■ EXERCISE: Transcribe all the data, leaving each word as it is.

■ DATA FOR THE TASK:
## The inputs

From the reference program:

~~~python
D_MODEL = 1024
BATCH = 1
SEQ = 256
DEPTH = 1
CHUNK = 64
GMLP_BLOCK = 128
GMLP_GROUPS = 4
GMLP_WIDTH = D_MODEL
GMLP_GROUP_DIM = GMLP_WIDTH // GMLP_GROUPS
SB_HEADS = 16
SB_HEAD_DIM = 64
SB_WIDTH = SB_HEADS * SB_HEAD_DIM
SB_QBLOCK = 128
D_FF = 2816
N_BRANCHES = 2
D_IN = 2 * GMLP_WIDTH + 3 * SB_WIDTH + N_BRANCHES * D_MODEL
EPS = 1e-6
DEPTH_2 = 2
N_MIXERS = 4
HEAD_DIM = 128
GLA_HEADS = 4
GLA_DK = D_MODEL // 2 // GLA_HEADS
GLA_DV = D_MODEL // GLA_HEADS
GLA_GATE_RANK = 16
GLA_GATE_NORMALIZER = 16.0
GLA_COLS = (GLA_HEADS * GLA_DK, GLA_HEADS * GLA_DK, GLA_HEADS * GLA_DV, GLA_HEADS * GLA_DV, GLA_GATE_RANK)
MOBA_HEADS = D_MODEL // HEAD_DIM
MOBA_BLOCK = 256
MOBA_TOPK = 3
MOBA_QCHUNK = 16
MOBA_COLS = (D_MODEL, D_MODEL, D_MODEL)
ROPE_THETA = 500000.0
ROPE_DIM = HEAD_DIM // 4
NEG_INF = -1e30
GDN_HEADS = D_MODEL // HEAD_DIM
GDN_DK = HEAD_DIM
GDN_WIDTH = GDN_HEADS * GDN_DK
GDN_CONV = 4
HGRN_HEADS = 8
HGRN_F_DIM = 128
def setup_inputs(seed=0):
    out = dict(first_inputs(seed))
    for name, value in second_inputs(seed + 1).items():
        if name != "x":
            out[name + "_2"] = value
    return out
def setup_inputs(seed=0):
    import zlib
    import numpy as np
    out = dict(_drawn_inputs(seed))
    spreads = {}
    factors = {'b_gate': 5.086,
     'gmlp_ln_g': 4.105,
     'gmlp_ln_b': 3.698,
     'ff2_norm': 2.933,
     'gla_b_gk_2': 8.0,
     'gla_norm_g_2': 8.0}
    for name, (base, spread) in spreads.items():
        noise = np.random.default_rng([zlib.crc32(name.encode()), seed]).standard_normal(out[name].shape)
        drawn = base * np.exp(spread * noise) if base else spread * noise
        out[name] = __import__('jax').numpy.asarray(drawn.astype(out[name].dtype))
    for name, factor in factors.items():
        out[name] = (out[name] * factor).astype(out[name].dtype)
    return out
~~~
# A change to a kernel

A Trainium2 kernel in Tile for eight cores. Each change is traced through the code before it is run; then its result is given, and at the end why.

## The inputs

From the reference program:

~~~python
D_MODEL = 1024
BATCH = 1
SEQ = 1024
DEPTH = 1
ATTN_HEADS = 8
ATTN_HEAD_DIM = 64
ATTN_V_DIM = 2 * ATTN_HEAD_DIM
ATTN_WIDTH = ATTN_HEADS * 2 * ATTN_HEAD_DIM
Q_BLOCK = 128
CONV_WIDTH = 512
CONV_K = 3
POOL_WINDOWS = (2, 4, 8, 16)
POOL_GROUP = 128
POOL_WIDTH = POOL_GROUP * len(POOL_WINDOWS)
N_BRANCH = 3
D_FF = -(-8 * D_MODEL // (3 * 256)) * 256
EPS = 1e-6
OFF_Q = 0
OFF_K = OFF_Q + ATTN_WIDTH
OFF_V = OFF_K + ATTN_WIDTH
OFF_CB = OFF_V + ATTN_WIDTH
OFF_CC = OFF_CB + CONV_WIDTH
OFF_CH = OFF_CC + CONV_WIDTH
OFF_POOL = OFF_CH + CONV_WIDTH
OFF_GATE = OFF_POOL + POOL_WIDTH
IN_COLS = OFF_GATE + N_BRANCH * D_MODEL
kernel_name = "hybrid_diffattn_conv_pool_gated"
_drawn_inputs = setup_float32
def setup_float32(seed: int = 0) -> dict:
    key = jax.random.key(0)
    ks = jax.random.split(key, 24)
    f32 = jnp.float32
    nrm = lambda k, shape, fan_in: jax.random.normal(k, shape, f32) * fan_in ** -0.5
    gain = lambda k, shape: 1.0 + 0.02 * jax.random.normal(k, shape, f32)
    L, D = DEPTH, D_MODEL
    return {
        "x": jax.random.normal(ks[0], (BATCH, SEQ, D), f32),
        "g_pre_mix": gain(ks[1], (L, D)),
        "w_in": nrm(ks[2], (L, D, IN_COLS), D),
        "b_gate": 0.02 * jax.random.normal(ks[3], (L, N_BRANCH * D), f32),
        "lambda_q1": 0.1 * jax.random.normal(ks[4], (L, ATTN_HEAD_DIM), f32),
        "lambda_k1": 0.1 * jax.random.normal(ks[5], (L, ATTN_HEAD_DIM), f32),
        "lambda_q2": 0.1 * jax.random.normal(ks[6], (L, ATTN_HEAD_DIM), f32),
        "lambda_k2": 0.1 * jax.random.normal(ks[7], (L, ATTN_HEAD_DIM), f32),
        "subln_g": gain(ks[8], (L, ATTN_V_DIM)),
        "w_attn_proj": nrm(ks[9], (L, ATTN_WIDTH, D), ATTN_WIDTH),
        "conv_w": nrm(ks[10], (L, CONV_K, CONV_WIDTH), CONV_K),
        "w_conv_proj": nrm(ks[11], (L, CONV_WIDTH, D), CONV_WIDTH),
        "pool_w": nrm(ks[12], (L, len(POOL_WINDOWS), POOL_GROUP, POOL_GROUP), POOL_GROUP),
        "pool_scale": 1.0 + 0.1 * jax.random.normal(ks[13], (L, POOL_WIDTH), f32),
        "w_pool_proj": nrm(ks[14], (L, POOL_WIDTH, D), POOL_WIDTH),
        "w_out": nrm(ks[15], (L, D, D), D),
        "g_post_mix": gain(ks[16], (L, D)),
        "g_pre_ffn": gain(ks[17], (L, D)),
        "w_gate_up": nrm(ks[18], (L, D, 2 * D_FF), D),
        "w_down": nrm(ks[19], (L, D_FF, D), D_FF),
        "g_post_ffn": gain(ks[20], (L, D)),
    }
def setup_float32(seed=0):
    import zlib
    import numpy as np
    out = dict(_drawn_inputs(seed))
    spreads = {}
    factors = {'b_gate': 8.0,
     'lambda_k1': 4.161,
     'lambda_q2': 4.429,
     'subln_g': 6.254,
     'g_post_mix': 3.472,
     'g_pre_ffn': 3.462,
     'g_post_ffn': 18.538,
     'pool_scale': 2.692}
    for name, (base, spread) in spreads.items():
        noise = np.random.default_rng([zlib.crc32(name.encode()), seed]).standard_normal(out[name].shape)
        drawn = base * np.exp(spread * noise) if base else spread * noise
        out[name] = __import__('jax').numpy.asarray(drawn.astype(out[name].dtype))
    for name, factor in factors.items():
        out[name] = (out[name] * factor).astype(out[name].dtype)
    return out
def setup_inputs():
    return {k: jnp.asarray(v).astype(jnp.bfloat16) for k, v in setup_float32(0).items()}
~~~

■ YOUR RESPONSE:
## The inputs

From the reference program:

~~~python
D_MODEL = 1024
BATCH = 1
SEQ = 256
DEPTH = 1
CHUNK = 64
GMLP_BLOCK = 128
GMLP_GROUPS = 4
GMLP_WIDTH = D_MODEL
GMLP_GROUP_DIM = GMLP_WIDTH // GMLP_GROUPS
SB_HEADS = 16
SB_HEAD_DIM = 64
SB_WIDTH = SB_HEADS * SB_HEAD_DIM
SB_QBLOCK = 128
D_FF = 2816
N_BRANCHES = 2
D_IN = 2 * GMLP_WIDTH + 3 * SB_WIDTH + N_BRANCHES * D_MODEL
EPS = 1e-6
DEPTH_2 = 2
N_MIXERS = 4
HEAD_DIM = 128
GLA_HEADS = 4
GLA_DK = D_MODEL // 2 // GLA_HEADS
GLA_DV = D_MODEL // GLA_HEADS
GLA_GATE_RANK = 16
GLA_GATE_NORMALIZER = 16.0
GLA_COLS = (GLA_HEADS * GLA_DK, GLA_HEADS * GLA_DK, GLA_HEADS * GLA_DV, GLA_HEADS * GLA_DV, GLA_GATE_RANK)
MOBA_HEADS = D_MODEL // HEAD_DIM
MOBA_BLOCK = 256
MOBA_TOPK = 3
MOBA_QCHUNK = 16
MOBA_COLS = (D_MODEL, D_MODEL, D_MODEL)
ROPE_THETA = 500000.0
ROPE_DIM = HEAD_DIM // 4
NEG_INF = -1e30
GDN_HEADS = D_MODEL // HEAD_DIM
GDN_DK = HEAD_DIM
GDN_WIDTH = GDN_HEADS * GDN_DK
GDN_CONV = 4
HGRN_HEADS = 8
HGRN_F_DIM = 128
def setup_inputs(seed=0):
    out = dict(first_inputs(seed))
    for name, value in second_inputs(seed + 1).items():
        if name != "x":
            out[name + "_2"] = value
    return out
def setup_inputs(seed=0):
    import zlib
    import numpy as np
    out = dict(_drawn_inputs(seed))
    spreads = {}
    factors = {'b_gate': 5.086,
     'gmlp_ln_g': 4.105,
     'gmlp_ln_b': 3.698,
     'ff2_norm': 2.933,
     'gla_b_gk_2': 8.0,
     'gla_norm_g_2': 8.0}
    for name, (base, spread) in spreads.items():
        noise = np.random.default_rng([zlib.crc32(name.encode()), seed]).standard_normal(out[name].shape)
        drawn = base * np.exp(spread * noise) if base else spread * noise
        out[name] = __import__('jax').numpy.asarray(drawn.astype(out[name].dtype))
    for name, factor in factors.items():
        out[name] = (out[name] * factor).astype(out[name].dtype)
    return out
~~~
# A change to a kernel

A Trainium2 kernel in Tile for eight cores. Each change is traced through the code before it is run; then its result is given, and at the end why.

## The inputs

From the reference program:

~~~python
D_MODEL = 1024
BATCH = 1
SEQ = 1024
DEPTH = 1
ATTN_HEADS = 8
ATTN_HEAD_DIM = 64
ATTN_V_DIM = 2 * ATTN_HEAD_DIM
ATTN_WIDTH = ATTN_HEADS * 2 * ATTN_HEAD_DIM
Q_BLOCK = 128
CONV_WIDTH = 512
CONV_K = 3
POOL_WINDOWS = (2, 4, 8, 16)
POOL_GROUP = 128
POOL_WIDTH = POOL_GROUP * len(POOL_WINDOWS)
N_BRANCH = 3
D_FF = -(-8 * D_MODEL // (3 * 256)) * 256
EPS = 1e-6
OFF_Q = 0
OFF_K = OFF_Q + ATTN_WIDTH
OFF_V = OFF_K + ATTN_WIDTH
OFF_CB = OFF_V + ATTN_WIDTH
OFF_CC = OFF_CB + CONV_WIDTH
OFF_CH = OFF_CC + CONV_WIDTH
OFF_POOL = OFF_CH + CONV_WIDTH
OFF_GATE = OFF_POOL + POOL_WIDTH
IN_COLS = OFF_GATE + N_BRANCH * D_MODEL
kernel_name = "hybrid_diffattn_conv_pool_gated"
_drawn_inputs = setup_float32
def setup_float32(seed: int = 0) -> dict:
    key = jax.random.key(0)
    ks = jax.random.split(key, 24)
    f32 = jnp.float32
    nrm = lambda k, shape, fan_in: jax.random.normal(k, shape, f32) * fan_in ** -0.5
    gain = lambda k, shape: 1.0 + 0.02 * jax.random.normal(k, shape, f32)
    L, D = DEPTH, D_MODEL
    return {
        "x": jax.random.normal(ks[0], (BATCH, SEQ, D), f32),
        "g_pre_mix": gain(ks[1], (L, D)),
        "w_in": nrm(ks[2], (L, D, IN_COLS), D),
        "b_gate": 0.02 * jax.random.normal(ks[3], (L, N_BRANCH * D), f32),
        "lambda_q1": 0.1 * jax.random.normal(ks[4], (L, ATTN_HEAD_DIM), f32),
        "lambda_k1": 0.1 * jax.random.normal(ks[5], (L, ATTN_HEAD_DIM), f32),
        "lambda_q2": 0.1 * jax.random.normal(ks[6], (L, ATTN_HEAD_DIM), f32),
        "lambda_k2": 0.1 * jax.random.normal(ks[7], (L, ATTN_HEAD_DIM), f32),
        "subln_g": gain(ks[8], (L, ATTN_V_DIM)),
        "w_attn_proj": nrm(ks[9], (L, ATTN_WIDTH, D), ATTN_WIDTH),
        "conv_w": nrm(ks[10], (L, CONV_K, CONV_WIDTH), CONV_K),
        "w_conv_proj": nrm(ks[11], (L, CONV_WIDTH, D), CONV_WIDTH),
        "pool_w": nrm(ks[12], (L, len(POOL_WINDOWS), POOL_GROUP, POOL_GROUP), POOL_GROUP),
        "pool_scale": 1.0 + 0.1 * jax.random.normal(ks[13], (L, POOL_WIDTH), f32),
        "w_pool_proj": nrm(ks[14], (L, POOL_WIDTH, D), POOL_WIDTH),
        "w_out": nrm(ks[15], (L, D, D), D),
        "g_post_mix": gain(ks[16], (L, D)),
        "g_pre_ffn": gain(ks[17], (L, D)),
        "w_gate_up": nrm(ks[18], (L, D, 2 * D_FF), D),
        "w_down": nrm(ks[19], (L, D_FF, D), D_FF),
        "g_post_ffn": gain(ks[20], (L, D)),
    }
def setup_float32(seed=0):
    import zlib
    import numpy as np
    out = dict(_drawn_inputs(seed))
    spreads = {}
    factors = {'b_gate': 8.0,
     'lambda_k1': 4.161,
     'lambda_q2': 4.429,
     'subln_g': 6.254,
     'g_post_mix': 3.472,
     'g_pre_ffn': 3.462,
     'g_post_ffn': 18.538,
     'pool_scale': 2.692}
    for name, (base, spread) in spreads.items():
        noise = np.random.default_rng([zlib.crc32(name.encode()), seed]).standard_normal(out[name].shape)
        drawn = base * np.exp(spread * noise) if base else spread * noise
        out[name] = __import__('jax').numpy.asarray(drawn.astype(out[name].dtype))
    for name, factor in factors.items():
        out[name] = (out[name] * factor).astype(out[name].dtype)
    return out
def setup_inputs():
    return {k: jnp.asarray(v).astype(jnp.bfloat16) for k, v in setup_float32(0).items()}
~~~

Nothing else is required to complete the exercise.